To do. Copy every line from the material below that holds "activation".

Records to process.
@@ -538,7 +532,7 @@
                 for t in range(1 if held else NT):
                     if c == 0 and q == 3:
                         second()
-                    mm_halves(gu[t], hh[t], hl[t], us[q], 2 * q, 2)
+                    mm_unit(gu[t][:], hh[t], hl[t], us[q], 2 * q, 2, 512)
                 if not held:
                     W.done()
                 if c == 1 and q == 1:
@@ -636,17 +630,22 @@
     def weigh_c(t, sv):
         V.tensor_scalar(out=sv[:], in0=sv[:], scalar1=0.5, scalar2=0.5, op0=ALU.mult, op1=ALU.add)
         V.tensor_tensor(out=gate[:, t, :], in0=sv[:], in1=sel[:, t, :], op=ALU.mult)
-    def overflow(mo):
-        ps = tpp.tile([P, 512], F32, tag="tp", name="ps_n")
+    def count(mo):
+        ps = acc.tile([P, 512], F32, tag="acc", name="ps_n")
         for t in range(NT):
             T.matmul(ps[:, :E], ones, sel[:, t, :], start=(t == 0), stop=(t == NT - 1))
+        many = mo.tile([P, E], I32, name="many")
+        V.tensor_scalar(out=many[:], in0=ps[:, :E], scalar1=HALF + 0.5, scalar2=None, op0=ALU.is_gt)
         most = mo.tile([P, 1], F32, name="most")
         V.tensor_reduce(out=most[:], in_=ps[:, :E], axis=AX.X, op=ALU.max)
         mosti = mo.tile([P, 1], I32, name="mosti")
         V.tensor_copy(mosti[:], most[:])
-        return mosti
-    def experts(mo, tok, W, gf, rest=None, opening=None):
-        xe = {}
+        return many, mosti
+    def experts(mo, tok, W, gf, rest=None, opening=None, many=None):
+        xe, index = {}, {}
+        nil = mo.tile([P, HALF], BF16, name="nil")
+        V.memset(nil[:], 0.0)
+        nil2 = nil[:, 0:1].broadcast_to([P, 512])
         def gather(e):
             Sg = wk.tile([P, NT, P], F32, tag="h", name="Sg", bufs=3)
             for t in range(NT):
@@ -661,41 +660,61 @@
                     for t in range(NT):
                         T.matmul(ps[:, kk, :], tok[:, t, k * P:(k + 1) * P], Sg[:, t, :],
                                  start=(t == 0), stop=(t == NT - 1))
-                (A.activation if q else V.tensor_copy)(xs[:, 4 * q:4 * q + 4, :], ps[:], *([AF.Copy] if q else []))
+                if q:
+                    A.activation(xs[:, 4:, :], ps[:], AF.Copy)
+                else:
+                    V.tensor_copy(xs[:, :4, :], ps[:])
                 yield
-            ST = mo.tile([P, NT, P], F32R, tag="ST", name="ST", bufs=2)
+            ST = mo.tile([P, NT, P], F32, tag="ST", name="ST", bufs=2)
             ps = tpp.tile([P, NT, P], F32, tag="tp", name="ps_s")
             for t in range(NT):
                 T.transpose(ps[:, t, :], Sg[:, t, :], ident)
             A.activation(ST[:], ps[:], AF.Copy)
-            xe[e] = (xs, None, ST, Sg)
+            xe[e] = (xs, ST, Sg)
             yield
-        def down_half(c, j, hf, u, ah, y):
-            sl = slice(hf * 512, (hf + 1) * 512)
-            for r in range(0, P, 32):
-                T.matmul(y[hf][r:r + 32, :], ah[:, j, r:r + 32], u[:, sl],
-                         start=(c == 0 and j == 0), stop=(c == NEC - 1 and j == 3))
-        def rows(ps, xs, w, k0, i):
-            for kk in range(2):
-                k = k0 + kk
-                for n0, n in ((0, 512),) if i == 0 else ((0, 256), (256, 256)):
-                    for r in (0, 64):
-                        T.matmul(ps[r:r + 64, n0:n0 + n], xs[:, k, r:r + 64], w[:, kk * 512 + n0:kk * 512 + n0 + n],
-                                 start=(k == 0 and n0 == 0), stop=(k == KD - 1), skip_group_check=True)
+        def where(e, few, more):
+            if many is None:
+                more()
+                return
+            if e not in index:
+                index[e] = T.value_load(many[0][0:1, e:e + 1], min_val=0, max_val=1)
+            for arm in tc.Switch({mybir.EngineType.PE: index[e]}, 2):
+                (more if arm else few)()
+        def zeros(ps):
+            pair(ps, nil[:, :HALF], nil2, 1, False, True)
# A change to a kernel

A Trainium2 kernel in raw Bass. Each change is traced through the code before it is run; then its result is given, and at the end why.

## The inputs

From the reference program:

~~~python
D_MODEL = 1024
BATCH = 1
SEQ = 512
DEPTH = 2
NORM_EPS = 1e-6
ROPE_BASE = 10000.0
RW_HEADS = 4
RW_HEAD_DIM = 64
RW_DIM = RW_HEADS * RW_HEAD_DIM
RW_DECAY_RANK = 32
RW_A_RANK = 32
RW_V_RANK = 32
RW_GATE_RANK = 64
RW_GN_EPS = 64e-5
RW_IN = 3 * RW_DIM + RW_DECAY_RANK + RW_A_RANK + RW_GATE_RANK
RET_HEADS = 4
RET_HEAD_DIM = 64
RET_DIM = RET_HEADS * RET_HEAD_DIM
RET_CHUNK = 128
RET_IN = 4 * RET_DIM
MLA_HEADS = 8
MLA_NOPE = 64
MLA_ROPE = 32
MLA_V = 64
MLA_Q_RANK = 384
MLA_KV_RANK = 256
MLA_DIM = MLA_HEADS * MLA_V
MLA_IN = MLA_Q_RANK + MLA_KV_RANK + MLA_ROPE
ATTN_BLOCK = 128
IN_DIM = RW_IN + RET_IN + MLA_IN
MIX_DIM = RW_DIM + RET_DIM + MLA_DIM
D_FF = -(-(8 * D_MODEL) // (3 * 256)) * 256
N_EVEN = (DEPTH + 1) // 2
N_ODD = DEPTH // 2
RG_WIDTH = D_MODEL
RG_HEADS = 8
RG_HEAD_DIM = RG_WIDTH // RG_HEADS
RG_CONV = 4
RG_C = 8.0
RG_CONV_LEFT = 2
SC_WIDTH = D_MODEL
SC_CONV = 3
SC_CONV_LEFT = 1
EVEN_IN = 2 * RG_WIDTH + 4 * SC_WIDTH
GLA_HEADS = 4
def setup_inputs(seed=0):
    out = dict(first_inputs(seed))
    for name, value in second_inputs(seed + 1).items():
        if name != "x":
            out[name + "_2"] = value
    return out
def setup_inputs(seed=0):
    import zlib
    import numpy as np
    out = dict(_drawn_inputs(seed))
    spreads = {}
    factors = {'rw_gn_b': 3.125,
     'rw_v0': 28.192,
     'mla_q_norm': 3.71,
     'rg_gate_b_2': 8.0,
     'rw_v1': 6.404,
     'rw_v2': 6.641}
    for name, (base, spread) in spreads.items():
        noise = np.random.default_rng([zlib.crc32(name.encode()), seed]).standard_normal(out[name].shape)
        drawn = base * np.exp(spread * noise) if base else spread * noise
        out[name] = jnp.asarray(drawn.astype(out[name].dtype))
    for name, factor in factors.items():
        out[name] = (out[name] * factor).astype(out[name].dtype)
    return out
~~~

Reply.
-                (A.activation if q else V.tensor_copy)(xs[:, 4 * q:4 * q + 4, :], ps[:], *([AF.Copy] if q else []))
+                    A.activation(xs[:, 4:, :], ps[:], AF.Copy)
             A.activation(ST[:], ps[:], AF.Copy)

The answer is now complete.